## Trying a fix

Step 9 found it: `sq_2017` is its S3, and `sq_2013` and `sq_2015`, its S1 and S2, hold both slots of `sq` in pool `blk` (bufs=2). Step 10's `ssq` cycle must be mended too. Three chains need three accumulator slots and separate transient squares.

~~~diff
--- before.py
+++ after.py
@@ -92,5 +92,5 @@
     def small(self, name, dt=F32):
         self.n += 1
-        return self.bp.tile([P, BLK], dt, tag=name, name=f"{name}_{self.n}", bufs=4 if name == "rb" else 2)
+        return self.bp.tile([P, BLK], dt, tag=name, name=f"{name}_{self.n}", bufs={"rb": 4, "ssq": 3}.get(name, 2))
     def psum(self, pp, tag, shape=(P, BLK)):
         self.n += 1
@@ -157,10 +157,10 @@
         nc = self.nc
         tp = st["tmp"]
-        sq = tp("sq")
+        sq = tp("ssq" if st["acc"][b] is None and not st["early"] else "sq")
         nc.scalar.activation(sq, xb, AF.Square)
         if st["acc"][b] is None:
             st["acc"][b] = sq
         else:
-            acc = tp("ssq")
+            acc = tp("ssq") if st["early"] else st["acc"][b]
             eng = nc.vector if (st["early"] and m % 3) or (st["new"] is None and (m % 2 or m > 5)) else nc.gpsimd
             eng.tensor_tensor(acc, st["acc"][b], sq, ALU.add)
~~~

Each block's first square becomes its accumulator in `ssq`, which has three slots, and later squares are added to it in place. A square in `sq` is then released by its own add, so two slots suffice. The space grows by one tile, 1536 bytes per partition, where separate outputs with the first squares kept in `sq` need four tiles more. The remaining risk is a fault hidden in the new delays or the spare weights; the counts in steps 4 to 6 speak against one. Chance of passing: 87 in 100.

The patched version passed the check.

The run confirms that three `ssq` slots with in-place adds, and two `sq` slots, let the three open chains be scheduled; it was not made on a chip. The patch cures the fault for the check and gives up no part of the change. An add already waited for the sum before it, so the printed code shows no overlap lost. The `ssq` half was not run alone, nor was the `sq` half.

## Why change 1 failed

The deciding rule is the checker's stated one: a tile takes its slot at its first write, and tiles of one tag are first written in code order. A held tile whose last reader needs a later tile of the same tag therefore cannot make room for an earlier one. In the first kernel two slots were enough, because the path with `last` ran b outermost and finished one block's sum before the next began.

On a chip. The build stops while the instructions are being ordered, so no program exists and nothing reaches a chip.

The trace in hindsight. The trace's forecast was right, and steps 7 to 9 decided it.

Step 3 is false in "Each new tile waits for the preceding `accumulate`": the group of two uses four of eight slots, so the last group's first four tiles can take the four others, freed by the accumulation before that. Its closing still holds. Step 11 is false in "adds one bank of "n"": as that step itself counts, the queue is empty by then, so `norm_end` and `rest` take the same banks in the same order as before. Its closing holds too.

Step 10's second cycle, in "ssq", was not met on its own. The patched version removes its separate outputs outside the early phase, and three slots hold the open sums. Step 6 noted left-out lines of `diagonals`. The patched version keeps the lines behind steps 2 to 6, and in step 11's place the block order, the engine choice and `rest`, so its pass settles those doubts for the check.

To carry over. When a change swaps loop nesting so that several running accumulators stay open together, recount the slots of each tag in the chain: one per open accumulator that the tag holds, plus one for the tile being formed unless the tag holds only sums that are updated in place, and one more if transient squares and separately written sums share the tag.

____________________

__WHAT TO WORK ON__. The whole listing above is to be copied exactly.

__THE COMPLETED TASK__.
## Trying a fix

Step 9 found it: `sq_2017` is its S3, and `sq_2013` and `sq_2015`, its S1 and S2, hold both slots of `sq` in pool `blk` (bufs=2). Step 10's `ssq` cycle must be mended too. Three chains need three accumulator slots and separate transient squares.

~~~diff
--- before.py
+++ after.py
@@ -92,5 +92,5 @@
     def small(self, name, dt=F32):
         self.n += 1
-        return self.bp.tile([P, BLK], dt, tag=name, name=f"{name}_{self.n}", bufs=4 if name == "rb" else 2)
+        return self.bp.tile([P, BLK], dt, tag=name, name=f"{name}_{self.n}", bufs={"rb": 4, "ssq": 3}.get(name, 2))
     def psum(self, pp, tag, shape=(P, BLK)):
         self.n += 1
@@ -157,10 +157,10 @@
         nc = self.nc
         tp = st["tmp"]
-        sq = tp("sq")
+        sq = tp("ssq" if st["acc"][b] is None and not st["early"] else "sq")
         nc.scalar.activation(sq, xb, AF.Square)
         if st["acc"][b] is None:
             st["acc"][b] = sq
         else:
-            acc = tp("ssq")
+            acc = tp("ssq") if st["early"] else st["acc"][b]
             eng = nc.vector if (st["early"] and m % 3) or (st["new"] is None and (m % 2 or m > 5)) else nc.gpsimd
             eng.tensor_tensor(acc, st["acc"][b], sq, ALU.add)
~~~

Each block's first square becomes its accumulator in `ssq`, which has three slots, and later squares are added to it in place. A square in `sq` is then released by its own add, so two slots suffice. The space grows by one tile, 1536 bytes per partition, where separate outputs with the first squares kept in `sq` need four tiles more. The remaining risk is a fault hidden in the new delays or the spare weights; the counts in steps 4 to 6 speak against one. Chance of passing: 87 in 100.

The patched version passed the check.

The run confirms that three `ssq` slots with in-place adds, and two `sq` slots, let the three open chains be scheduled; it was not made on a chip. The patch cures the fault for the check and gives up no part of the change. An add already waited for the sum before it, so the printed code shows no overlap lost. The `ssq` half was not run alone, nor was the `sq` half.

## Why change 1 failed

The deciding rule is the checker's stated one: a tile takes its slot at its first write, and tiles of one tag are first written in code order. A held tile whose last reader needs a later tile of the same tag therefore cannot make room for an earlier one. In the first kernel two slots were enough, because the path with `last` ran b outermost and finished one block's sum before the next began.

On a chip. The build stops while the instructions are being ordered, so no program exists and nothing reaches a chip.

The trace in hindsight. The trace's forecast was right, and steps 7 to 9 decided it.

Step 3 is false in "Each new tile waits for the preceding `accumulate`": the group of two uses four of eight slots, so the last group's first four tiles can take the four others, freed by the accumulation before that. Its closing still holds. Step 11 is false in "adds one bank of "n"": as that step itself counts, the queue is empty by then, so `norm_end` and `rest` take the same banks in the same order as before. Its closing holds too.

Step 10's second cycle, in "ssq", was not met on its own. The patched version removes its separate outputs outside the early phase, and three slots hold the open sums. Step 6 noted left-out lines of `diagonals`. The patched version keeps the lines behind steps 2 to 6, and in step 11's place the block order, the engine choice and `rest`, so its pass settles those doubts for the check.

To carry over. When a change swaps loop nesting so that several running accumulators stay open together, recount the slots of each tag in the chain: one per open accumulator that the tag holds, plus one for the tile being formed unless the tag holds only sums that are updated in place, and one more if transient squares and separately written sums share the tag.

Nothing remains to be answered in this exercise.